**Records for processing**
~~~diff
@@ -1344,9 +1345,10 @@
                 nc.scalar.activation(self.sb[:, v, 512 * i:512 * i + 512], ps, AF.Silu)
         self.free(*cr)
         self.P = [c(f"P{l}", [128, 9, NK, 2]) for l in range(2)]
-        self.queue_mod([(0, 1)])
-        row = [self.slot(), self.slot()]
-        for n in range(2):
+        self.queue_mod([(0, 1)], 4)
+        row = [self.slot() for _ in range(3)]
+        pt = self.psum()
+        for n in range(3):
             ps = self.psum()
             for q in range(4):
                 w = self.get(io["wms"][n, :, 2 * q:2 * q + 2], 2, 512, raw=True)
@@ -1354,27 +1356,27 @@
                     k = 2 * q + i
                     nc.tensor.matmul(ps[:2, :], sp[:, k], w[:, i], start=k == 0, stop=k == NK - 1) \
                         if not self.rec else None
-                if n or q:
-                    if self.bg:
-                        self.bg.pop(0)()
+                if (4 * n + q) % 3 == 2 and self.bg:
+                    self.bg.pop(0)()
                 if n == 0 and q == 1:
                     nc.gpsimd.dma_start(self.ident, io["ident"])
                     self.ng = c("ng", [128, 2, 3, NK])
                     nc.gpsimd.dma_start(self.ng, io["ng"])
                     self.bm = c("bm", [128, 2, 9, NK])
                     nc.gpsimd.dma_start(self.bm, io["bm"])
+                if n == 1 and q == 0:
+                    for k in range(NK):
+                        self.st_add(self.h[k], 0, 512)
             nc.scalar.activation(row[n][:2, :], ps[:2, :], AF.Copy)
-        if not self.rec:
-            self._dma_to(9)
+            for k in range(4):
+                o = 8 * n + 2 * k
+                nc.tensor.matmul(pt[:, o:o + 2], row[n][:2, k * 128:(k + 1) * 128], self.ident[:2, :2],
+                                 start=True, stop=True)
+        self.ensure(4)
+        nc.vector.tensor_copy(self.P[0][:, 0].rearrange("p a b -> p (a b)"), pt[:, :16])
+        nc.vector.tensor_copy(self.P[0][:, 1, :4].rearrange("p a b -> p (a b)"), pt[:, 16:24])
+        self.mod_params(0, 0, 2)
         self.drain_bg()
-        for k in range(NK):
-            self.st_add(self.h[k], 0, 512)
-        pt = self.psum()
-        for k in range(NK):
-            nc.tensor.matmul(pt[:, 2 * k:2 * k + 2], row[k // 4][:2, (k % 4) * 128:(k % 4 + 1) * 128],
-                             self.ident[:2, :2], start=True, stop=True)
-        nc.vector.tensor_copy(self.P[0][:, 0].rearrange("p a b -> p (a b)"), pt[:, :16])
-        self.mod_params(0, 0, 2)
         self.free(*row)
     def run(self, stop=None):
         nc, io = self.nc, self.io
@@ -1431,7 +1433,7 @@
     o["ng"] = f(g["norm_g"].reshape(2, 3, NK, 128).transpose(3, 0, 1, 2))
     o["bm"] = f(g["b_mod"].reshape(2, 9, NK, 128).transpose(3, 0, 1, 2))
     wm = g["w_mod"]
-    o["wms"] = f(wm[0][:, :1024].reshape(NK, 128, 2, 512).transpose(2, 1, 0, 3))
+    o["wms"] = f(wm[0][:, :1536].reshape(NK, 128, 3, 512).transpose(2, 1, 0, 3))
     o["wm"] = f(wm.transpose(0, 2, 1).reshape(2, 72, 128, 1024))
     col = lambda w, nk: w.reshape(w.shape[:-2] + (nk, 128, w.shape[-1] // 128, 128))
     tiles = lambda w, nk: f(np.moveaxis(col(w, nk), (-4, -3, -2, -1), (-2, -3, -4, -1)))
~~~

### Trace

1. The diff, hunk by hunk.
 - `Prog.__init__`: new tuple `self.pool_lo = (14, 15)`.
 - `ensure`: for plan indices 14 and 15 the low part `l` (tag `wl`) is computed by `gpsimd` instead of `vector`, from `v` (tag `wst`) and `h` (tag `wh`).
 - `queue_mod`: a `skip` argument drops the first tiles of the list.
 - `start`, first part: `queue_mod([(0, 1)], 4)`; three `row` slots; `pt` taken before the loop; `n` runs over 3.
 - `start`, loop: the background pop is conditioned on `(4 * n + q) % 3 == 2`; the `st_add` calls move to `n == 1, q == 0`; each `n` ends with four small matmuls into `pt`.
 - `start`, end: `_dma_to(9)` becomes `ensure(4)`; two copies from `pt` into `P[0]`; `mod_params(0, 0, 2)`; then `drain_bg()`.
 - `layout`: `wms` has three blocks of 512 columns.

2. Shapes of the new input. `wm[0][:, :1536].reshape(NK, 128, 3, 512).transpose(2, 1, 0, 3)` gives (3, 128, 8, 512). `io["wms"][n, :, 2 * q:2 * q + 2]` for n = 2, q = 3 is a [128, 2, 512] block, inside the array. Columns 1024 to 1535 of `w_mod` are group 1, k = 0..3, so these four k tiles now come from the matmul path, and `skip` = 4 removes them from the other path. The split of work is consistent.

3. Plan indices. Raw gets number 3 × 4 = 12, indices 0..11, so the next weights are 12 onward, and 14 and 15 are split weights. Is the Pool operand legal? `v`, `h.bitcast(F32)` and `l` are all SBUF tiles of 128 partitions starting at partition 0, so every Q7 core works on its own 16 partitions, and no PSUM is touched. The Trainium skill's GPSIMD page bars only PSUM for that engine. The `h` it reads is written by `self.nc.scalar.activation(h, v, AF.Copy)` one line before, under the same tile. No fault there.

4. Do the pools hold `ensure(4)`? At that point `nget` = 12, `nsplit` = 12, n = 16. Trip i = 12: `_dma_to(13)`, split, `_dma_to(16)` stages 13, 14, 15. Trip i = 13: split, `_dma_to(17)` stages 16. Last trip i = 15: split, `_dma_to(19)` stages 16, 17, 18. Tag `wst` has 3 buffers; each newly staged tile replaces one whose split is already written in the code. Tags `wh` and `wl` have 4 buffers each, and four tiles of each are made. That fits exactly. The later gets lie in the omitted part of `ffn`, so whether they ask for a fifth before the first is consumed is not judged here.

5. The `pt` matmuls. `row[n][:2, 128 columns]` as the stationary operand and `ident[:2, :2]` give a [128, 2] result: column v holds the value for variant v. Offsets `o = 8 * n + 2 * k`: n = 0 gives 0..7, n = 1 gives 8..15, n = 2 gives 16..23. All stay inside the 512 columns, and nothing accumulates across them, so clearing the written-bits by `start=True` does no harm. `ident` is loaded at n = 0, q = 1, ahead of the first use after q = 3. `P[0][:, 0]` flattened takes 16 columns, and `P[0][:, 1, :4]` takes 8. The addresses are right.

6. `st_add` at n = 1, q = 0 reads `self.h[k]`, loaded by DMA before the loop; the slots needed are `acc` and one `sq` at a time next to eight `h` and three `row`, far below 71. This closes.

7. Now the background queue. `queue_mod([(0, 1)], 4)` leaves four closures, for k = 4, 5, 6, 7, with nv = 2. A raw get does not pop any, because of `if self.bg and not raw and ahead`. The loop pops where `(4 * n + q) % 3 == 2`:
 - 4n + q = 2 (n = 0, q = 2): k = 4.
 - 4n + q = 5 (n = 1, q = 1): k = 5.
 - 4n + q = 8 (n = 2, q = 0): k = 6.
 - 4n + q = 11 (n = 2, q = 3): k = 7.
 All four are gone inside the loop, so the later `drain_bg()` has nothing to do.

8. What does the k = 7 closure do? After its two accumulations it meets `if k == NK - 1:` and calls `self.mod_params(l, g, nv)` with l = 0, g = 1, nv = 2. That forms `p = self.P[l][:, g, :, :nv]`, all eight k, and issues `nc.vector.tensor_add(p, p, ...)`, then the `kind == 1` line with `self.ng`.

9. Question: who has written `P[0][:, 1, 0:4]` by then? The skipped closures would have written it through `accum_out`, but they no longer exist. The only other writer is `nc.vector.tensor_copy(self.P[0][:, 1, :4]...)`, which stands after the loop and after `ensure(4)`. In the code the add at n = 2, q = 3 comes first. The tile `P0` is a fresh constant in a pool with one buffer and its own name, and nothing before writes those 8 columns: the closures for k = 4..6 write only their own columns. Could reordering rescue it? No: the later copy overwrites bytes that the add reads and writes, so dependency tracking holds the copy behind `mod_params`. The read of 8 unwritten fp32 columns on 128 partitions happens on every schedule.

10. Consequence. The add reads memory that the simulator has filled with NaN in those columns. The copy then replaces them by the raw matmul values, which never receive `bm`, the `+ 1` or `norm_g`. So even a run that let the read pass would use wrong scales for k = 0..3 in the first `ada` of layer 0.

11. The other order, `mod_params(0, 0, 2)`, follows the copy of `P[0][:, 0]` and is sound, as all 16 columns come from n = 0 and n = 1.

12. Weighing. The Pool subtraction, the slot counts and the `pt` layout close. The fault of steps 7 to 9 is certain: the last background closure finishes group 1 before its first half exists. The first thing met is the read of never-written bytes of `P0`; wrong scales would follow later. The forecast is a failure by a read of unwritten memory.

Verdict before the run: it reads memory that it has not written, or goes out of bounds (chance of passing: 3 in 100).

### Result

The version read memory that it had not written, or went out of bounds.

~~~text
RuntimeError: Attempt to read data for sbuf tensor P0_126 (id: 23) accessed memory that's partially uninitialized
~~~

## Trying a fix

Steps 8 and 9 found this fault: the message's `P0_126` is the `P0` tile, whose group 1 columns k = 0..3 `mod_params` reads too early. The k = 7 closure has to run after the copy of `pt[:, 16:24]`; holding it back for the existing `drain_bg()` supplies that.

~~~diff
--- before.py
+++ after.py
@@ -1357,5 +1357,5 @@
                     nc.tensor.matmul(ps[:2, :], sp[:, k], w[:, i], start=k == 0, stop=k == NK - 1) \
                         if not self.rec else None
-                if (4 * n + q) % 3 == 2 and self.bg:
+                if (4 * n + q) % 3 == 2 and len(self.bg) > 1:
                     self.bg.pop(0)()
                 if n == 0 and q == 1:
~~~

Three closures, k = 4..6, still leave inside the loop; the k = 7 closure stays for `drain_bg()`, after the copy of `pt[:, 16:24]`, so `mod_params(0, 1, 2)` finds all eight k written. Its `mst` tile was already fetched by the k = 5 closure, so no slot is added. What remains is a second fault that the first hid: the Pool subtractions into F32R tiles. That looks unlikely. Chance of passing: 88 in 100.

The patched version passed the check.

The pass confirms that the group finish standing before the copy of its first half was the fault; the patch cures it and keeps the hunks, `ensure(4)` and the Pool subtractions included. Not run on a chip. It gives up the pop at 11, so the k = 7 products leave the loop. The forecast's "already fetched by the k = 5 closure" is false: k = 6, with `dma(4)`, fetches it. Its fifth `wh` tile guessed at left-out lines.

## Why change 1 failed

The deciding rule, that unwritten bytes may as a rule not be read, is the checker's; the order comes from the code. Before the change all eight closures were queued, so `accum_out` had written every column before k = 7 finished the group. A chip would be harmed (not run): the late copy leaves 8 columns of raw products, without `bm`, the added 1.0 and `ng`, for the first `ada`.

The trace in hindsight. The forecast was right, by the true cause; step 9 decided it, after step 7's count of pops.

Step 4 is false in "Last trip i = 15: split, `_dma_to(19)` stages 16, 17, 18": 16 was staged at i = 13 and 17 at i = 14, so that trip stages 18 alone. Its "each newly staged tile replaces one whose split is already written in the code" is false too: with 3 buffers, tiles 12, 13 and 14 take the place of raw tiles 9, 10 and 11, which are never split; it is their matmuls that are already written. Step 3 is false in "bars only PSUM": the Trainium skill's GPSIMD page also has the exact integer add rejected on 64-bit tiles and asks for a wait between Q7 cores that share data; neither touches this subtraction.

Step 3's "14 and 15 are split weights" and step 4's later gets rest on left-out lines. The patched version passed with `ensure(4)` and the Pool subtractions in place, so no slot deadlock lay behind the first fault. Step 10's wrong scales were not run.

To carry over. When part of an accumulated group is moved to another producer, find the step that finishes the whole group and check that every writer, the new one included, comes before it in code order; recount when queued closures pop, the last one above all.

==

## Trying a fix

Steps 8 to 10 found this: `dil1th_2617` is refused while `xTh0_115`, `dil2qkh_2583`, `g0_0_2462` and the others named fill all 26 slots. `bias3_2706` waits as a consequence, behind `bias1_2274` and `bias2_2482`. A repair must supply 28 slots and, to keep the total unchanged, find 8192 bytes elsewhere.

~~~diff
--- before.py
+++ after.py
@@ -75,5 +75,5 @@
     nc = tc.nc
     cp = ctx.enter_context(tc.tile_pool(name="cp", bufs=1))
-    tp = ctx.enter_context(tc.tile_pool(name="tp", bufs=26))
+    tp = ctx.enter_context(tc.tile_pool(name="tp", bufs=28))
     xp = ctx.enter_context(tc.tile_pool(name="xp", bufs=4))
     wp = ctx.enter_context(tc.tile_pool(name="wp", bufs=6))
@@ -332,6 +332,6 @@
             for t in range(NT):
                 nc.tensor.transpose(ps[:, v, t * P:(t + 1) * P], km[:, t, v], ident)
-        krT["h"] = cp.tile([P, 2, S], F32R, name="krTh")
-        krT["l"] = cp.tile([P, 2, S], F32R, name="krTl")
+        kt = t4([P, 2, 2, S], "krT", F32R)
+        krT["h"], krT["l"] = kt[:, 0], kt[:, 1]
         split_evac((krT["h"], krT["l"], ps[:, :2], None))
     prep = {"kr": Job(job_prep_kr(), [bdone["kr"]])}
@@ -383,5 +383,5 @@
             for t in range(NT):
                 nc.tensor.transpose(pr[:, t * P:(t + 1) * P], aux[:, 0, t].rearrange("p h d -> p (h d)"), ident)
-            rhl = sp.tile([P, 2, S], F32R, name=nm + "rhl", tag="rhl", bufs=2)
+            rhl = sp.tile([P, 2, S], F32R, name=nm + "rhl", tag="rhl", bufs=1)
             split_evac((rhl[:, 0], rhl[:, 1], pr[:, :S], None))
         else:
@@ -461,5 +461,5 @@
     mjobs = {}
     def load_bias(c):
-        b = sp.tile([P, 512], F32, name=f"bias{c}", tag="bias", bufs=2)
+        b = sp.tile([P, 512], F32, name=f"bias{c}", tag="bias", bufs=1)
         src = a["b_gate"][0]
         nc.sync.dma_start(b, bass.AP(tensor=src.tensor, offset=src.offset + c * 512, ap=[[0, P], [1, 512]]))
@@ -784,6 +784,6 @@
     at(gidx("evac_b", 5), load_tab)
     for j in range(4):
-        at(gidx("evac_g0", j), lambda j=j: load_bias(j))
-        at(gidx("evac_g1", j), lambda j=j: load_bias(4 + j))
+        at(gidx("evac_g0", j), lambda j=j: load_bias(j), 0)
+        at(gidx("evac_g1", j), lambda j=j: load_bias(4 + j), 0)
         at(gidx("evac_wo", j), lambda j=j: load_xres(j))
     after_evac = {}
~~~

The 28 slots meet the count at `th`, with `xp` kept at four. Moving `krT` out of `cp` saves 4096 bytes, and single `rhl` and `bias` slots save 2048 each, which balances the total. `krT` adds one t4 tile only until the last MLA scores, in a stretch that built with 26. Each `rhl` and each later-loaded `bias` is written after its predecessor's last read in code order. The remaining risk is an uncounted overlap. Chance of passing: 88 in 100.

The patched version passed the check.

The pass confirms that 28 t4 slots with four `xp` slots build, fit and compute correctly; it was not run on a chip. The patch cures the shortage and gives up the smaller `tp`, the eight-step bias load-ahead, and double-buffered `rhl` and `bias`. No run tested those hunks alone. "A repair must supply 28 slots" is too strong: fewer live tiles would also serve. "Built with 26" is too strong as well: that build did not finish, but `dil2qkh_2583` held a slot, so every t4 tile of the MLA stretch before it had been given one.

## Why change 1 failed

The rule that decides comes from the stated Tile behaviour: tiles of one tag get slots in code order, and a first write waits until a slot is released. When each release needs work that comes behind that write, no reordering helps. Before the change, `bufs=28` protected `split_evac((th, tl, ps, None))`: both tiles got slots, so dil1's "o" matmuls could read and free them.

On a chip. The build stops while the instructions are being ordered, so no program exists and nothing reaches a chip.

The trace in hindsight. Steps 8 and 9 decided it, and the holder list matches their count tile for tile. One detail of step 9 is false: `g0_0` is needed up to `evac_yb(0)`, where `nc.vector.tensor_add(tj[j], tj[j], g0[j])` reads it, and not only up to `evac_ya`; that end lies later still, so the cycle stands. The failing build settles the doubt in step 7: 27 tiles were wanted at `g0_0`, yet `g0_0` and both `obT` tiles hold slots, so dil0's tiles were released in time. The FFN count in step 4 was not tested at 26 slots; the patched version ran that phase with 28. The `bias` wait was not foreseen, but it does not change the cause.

==

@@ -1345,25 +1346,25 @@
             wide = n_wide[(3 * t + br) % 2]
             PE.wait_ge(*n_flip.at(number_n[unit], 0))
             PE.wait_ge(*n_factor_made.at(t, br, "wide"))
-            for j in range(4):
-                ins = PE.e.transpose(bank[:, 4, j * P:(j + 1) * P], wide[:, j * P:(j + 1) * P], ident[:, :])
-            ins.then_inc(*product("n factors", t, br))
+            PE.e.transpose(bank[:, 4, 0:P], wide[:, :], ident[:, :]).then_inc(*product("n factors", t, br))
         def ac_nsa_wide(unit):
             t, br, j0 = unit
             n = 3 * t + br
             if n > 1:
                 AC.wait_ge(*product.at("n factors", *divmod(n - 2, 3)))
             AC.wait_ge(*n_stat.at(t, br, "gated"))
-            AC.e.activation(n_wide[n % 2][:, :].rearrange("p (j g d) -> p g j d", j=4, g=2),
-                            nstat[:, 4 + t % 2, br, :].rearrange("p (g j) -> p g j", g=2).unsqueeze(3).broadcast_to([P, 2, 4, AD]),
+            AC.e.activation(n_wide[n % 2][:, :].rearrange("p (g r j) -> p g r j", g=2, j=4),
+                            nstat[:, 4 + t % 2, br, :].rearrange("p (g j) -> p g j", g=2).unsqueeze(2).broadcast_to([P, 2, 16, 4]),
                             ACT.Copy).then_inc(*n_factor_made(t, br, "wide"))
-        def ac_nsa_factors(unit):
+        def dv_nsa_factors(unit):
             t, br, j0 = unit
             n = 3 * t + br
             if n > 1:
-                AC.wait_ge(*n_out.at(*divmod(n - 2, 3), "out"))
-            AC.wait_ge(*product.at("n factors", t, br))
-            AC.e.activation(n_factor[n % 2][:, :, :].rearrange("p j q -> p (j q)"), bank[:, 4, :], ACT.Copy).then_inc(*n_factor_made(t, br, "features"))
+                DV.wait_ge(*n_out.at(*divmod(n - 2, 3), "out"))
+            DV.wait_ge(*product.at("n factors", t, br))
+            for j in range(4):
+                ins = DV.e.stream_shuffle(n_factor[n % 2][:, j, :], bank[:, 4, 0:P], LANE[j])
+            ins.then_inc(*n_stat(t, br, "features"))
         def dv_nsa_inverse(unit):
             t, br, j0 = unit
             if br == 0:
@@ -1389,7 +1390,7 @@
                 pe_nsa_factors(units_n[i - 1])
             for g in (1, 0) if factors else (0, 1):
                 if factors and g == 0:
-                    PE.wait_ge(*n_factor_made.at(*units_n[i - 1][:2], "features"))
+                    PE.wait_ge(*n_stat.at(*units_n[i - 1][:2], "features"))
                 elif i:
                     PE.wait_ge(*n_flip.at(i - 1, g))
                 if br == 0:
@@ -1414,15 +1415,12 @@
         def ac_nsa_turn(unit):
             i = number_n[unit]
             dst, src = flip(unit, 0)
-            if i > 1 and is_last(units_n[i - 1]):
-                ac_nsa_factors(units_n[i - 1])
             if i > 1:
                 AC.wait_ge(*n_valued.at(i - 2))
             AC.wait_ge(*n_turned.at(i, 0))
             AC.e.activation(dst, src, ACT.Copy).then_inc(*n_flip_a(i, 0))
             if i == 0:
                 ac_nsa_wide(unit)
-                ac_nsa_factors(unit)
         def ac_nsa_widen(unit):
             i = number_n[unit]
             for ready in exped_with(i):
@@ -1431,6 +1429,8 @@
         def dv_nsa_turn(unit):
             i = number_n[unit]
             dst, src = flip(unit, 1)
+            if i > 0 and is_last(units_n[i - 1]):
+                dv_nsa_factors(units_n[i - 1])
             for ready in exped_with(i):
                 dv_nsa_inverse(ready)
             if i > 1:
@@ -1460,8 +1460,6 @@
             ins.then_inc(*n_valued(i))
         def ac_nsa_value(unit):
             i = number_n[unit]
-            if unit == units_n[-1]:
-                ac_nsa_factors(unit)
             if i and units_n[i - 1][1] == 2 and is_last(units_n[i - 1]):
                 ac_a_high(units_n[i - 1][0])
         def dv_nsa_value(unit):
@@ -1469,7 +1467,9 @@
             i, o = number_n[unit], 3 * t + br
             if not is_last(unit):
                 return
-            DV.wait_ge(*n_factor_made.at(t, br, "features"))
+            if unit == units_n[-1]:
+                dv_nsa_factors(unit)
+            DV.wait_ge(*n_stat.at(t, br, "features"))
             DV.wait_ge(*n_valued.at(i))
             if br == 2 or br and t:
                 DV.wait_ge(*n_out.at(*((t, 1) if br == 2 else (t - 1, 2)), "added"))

**Your assignment**
List all lines from the entries that include the word "background".

**Task output**
 - `start`, loop: the background pop is conditioned on `(4 * n + q) % 3 == 2`; the `st_add` calls move to `n == 1, q == 0`; each `n` ends with four small matmuls into `pt`.
7. Now the background queue. `queue_mod([(0, 1)], 4)` leaves four closures, for k = 4, 5, 6, 7, with nv = 2. A raw get does not pop any, because of `if self.bg and not raw and ahead`. The loop pops where `(4 * n + q) % 3 == 2`:
12. Weighing. The Pool subtraction, the slot counts and the `pt` layout close. The fault of steps 7 to 9 is certain: the last background closure finishes group 1 before its first half exists. The first thing met is the read of never-written bytes of `P0`; wrong scales would follow later. The forecast is a failure by a read of unwritten memory.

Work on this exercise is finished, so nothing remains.